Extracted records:
■ ■ ■ ■
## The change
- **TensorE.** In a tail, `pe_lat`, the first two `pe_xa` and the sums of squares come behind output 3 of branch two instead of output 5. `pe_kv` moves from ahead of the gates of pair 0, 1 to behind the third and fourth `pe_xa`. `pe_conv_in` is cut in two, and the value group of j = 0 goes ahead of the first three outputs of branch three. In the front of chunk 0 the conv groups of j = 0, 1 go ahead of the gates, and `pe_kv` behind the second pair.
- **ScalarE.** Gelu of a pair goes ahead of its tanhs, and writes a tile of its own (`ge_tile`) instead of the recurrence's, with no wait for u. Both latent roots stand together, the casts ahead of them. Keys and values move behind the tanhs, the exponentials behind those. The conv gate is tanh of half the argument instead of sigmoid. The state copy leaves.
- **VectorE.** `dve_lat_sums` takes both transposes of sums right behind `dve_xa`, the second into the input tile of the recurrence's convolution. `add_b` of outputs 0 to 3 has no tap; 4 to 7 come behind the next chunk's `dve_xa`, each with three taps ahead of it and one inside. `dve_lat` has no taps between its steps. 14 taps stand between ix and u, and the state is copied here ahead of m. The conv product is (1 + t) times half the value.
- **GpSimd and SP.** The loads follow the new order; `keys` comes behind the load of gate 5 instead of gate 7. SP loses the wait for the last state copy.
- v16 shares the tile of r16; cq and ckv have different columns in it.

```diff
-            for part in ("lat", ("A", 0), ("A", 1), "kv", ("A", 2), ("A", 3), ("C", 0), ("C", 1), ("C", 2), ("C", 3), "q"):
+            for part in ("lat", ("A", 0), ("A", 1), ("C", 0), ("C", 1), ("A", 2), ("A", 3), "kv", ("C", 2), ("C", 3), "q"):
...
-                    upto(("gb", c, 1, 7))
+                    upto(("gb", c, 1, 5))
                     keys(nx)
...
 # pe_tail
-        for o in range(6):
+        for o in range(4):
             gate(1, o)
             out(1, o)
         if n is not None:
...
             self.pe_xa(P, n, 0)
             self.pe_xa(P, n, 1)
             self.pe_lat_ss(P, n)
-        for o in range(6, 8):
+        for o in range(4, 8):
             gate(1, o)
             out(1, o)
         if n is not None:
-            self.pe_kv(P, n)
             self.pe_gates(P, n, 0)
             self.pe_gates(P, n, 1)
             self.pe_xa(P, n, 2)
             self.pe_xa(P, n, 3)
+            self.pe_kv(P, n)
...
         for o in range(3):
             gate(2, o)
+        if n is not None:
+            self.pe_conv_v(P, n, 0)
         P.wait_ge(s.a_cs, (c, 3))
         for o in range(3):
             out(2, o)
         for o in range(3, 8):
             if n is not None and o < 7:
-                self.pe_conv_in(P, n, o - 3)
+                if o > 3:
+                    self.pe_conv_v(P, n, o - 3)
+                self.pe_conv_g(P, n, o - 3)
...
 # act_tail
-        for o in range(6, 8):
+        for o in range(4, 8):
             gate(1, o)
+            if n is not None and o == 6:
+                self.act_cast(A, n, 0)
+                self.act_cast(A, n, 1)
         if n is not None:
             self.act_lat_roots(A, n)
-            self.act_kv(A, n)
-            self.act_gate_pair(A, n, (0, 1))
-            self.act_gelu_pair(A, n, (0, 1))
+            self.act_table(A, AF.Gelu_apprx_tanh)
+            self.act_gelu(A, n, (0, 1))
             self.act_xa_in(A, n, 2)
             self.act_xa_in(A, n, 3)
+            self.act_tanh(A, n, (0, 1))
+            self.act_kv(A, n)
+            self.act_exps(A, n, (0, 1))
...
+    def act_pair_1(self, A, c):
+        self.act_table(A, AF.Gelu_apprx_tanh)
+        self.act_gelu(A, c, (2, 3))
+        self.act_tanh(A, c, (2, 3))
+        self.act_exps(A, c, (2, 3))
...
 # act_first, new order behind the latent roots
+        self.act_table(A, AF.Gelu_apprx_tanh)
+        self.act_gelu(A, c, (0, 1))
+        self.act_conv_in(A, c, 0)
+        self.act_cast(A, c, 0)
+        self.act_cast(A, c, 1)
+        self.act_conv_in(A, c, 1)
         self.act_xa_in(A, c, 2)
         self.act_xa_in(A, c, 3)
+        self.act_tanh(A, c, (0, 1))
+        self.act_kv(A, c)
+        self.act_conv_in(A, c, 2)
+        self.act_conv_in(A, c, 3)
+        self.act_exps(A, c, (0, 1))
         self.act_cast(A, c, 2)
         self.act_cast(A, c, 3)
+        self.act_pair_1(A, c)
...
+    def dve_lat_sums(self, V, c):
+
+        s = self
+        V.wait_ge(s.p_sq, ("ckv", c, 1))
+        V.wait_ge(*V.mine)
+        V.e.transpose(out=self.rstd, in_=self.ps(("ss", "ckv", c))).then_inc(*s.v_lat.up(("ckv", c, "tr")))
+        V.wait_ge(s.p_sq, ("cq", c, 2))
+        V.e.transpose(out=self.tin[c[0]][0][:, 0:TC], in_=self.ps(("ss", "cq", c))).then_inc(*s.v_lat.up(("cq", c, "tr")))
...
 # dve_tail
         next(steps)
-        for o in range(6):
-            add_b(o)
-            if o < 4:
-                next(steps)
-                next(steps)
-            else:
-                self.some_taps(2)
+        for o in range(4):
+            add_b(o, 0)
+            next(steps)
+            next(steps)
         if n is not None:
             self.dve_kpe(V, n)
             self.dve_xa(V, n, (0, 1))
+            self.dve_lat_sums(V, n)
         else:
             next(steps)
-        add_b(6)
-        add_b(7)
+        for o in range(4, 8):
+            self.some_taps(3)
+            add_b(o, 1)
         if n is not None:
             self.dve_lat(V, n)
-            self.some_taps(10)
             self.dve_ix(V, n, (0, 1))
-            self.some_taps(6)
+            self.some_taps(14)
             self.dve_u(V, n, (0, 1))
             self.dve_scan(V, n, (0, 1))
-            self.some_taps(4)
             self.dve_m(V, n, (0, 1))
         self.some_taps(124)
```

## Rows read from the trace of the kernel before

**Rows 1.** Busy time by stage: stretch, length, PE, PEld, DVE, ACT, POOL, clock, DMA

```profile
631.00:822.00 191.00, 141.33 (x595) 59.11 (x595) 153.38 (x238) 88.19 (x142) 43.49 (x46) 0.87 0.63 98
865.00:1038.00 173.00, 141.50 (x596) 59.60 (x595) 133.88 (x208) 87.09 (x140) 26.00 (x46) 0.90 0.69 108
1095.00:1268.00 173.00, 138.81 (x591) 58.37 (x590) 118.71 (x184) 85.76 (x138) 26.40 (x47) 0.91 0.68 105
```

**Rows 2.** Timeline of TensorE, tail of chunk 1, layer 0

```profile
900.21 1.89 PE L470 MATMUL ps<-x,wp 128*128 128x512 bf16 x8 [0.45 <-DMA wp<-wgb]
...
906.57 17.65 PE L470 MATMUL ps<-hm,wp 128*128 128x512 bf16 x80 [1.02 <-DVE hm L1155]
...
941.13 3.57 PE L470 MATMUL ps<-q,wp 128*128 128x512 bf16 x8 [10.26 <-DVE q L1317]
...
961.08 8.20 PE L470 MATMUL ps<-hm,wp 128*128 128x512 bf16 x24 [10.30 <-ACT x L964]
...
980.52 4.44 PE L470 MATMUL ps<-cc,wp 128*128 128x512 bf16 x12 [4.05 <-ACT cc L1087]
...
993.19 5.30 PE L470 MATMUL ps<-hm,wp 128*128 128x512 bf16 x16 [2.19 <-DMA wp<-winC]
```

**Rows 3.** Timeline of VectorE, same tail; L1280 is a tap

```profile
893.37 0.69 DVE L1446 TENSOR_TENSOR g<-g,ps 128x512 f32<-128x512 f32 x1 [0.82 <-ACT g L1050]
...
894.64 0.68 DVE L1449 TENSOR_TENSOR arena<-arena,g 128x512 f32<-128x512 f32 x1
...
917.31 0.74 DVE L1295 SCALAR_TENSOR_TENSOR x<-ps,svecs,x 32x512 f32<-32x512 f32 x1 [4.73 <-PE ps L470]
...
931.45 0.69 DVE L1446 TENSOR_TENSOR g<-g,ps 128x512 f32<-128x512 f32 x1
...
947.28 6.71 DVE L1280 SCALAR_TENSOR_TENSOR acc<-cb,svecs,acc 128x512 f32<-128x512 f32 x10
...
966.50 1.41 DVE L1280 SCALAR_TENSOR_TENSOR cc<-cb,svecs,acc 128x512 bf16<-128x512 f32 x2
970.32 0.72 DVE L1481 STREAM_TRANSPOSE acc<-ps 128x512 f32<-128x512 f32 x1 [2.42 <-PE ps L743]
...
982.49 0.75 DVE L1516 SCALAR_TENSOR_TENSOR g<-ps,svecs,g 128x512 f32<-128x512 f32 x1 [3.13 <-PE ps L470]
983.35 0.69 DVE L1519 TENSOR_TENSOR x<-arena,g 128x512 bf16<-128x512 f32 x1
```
■ ■ ■ ■
*Your goal:*
Display each line of the data where "from" occurs.

*Response to the exercise:*
- **TensorE.** In a tail, `pe_lat`, the first two `pe_xa` and the sums of squares come behind output 3 of branch two instead of output 5. `pe_kv` moves from ahead of the gates of pair 0, 1 to behind the third and fourth `pe_xa`. `pe_conv_in` is cut in two, and the value group of j = 0 goes ahead of the first three outputs of branch three. In the front of chunk 0 the conv groups of j = 0, 1 go ahead of the gates, and `pe_kv` behind the second pair.
## Rows read from the trace of the kernel before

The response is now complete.